§ **Task requirements**
Every entry that follows should be written out again exactly.

§ **Supplied records**
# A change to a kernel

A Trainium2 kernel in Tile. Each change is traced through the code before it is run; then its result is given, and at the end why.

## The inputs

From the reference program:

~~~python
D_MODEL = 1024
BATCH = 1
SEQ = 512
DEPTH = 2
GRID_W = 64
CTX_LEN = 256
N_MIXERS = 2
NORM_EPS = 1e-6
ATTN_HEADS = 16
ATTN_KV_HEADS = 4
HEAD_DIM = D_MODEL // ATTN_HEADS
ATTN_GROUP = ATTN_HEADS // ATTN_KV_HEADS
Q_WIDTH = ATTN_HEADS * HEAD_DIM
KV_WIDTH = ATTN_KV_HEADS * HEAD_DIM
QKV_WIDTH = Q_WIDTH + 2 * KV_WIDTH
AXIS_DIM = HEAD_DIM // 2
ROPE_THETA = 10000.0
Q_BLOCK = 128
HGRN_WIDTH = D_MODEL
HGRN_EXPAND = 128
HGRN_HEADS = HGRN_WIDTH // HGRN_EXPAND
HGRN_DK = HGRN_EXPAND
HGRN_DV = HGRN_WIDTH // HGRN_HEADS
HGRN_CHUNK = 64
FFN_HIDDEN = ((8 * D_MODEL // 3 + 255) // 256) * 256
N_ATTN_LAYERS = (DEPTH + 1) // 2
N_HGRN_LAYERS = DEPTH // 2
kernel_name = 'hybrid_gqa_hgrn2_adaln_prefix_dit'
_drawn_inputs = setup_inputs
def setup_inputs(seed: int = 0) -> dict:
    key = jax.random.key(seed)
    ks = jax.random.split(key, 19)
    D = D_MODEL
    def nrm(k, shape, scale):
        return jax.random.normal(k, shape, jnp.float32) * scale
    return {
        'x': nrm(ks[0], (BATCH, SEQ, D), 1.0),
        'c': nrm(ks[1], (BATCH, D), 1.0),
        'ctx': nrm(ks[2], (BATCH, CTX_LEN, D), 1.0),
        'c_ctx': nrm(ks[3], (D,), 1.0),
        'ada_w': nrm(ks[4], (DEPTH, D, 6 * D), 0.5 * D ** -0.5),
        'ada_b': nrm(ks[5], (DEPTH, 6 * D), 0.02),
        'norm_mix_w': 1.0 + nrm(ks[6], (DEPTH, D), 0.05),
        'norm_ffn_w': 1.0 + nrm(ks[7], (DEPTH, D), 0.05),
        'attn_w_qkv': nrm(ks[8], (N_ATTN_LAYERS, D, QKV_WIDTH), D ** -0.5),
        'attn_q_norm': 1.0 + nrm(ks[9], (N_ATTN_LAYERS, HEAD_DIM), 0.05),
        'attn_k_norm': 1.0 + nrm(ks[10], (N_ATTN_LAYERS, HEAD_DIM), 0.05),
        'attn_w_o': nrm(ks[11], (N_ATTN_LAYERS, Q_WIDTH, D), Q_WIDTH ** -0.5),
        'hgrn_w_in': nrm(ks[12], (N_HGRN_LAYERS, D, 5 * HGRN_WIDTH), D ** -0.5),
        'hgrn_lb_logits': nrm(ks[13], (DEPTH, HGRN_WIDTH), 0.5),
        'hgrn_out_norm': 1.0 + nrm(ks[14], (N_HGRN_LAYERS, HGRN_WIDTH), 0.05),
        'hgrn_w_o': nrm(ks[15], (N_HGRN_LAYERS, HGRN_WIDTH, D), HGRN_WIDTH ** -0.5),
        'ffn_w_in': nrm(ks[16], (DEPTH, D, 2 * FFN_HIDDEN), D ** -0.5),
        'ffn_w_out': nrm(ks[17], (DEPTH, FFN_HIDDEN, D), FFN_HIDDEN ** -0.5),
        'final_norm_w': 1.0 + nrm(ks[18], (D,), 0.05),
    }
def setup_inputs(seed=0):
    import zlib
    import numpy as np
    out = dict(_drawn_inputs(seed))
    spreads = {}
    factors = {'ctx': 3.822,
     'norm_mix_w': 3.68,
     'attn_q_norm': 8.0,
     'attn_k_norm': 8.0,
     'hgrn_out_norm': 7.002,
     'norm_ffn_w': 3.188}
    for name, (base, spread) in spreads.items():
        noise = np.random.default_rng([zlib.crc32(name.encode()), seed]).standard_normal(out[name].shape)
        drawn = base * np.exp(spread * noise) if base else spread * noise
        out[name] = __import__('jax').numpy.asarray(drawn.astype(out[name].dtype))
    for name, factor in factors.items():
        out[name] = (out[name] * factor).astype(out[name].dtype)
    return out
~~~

§ **Solution for this exercise**
# A change to a kernel

A Trainium2 kernel in Tile. Each change is traced through the code before it is run; then its result is given, and at the end why.

## The inputs

From the reference program:

~~~python
D_MODEL = 1024
BATCH = 1
SEQ = 512
DEPTH = 2
GRID_W = 64
CTX_LEN = 256
N_MIXERS = 2
NORM_EPS = 1e-6
ATTN_HEADS = 16
ATTN_KV_HEADS = 4
HEAD_DIM = D_MODEL // ATTN_HEADS
ATTN_GROUP = ATTN_HEADS // ATTN_KV_HEADS
Q_WIDTH = ATTN_HEADS * HEAD_DIM
KV_WIDTH = ATTN_KV_HEADS * HEAD_DIM
QKV_WIDTH = Q_WIDTH + 2 * KV_WIDTH
AXIS_DIM = HEAD_DIM // 2
ROPE_THETA = 10000.0
Q_BLOCK = 128
HGRN_WIDTH = D_MODEL
HGRN_EXPAND = 128
HGRN_HEADS = HGRN_WIDTH // HGRN_EXPAND
HGRN_DK = HGRN_EXPAND
HGRN_DV = HGRN_WIDTH // HGRN_HEADS
HGRN_CHUNK = 64
FFN_HIDDEN = ((8 * D_MODEL // 3 + 255) // 256) * 256
N_ATTN_LAYERS = (DEPTH + 1) // 2
N_HGRN_LAYERS = DEPTH // 2
kernel_name = 'hybrid_gqa_hgrn2_adaln_prefix_dit'
_drawn_inputs = setup_inputs
def setup_inputs(seed: int = 0) -> dict:
    key = jax.random.key(seed)
    ks = jax.random.split(key, 19)
    D = D_MODEL
    def nrm(k, shape, scale):
        return jax.random.normal(k, shape, jnp.float32) * scale
    return {
        'x': nrm(ks[0], (BATCH, SEQ, D), 1.0),
        'c': nrm(ks[1], (BATCH, D), 1.0),
        'ctx': nrm(ks[2], (BATCH, CTX_LEN, D), 1.0),
        'c_ctx': nrm(ks[3], (D,), 1.0),
        'ada_w': nrm(ks[4], (DEPTH, D, 6 * D), 0.5 * D ** -0.5),
        'ada_b': nrm(ks[5], (DEPTH, 6 * D), 0.02),
        'norm_mix_w': 1.0 + nrm(ks[6], (DEPTH, D), 0.05),
        'norm_ffn_w': 1.0 + nrm(ks[7], (DEPTH, D), 0.05),
        'attn_w_qkv': nrm(ks[8], (N_ATTN_LAYERS, D, QKV_WIDTH), D ** -0.5),
        'attn_q_norm': 1.0 + nrm(ks[9], (N_ATTN_LAYERS, HEAD_DIM), 0.05),
        'attn_k_norm': 1.0 + nrm(ks[10], (N_ATTN_LAYERS, HEAD_DIM), 0.05),
        'attn_w_o': nrm(ks[11], (N_ATTN_LAYERS, Q_WIDTH, D), Q_WIDTH ** -0.5),
        'hgrn_w_in': nrm(ks[12], (N_HGRN_LAYERS, D, 5 * HGRN_WIDTH), D ** -0.5),
        'hgrn_lb_logits': nrm(ks[13], (DEPTH, HGRN_WIDTH), 0.5),
        'hgrn_out_norm': 1.0 + nrm(ks[14], (N_HGRN_LAYERS, HGRN_WIDTH), 0.05),
        'hgrn_w_o': nrm(ks[15], (N_HGRN_LAYERS, HGRN_WIDTH, D), HGRN_WIDTH ** -0.5),
        'ffn_w_in': nrm(ks[16], (DEPTH, D, 2 * FFN_HIDDEN), D ** -0.5),
        'ffn_w_out': nrm(ks[17], (DEPTH, FFN_HIDDEN, D), FFN_HIDDEN ** -0.5),
        'final_norm_w': 1.0 + nrm(ks[18], (D,), 0.05),
    }
def setup_inputs(seed=0):
    import zlib
    import numpy as np
    out = dict(_drawn_inputs(seed))
    spreads = {}
    factors = {'ctx': 3.822,
     'norm_mix_w': 3.68,
     'attn_q_norm': 8.0,
     'attn_k_norm': 8.0,
     'hgrn_out_norm': 7.002,
     'norm_ffn_w': 3.188}
    for name, (base, spread) in spreads.items():
        noise = np.random.default_rng([zlib.crc32(name.encode()), seed]).standard_normal(out[name].shape)
        drawn = base * np.exp(spread * noise) if base else spread * noise
        out[name] = __import__('jax').numpy.asarray(drawn.astype(out[name].dtype))
    for name, factor in factors.items():
        out[name] = (out[name] * factor).astype(out[name].dtype)
    return out
~~~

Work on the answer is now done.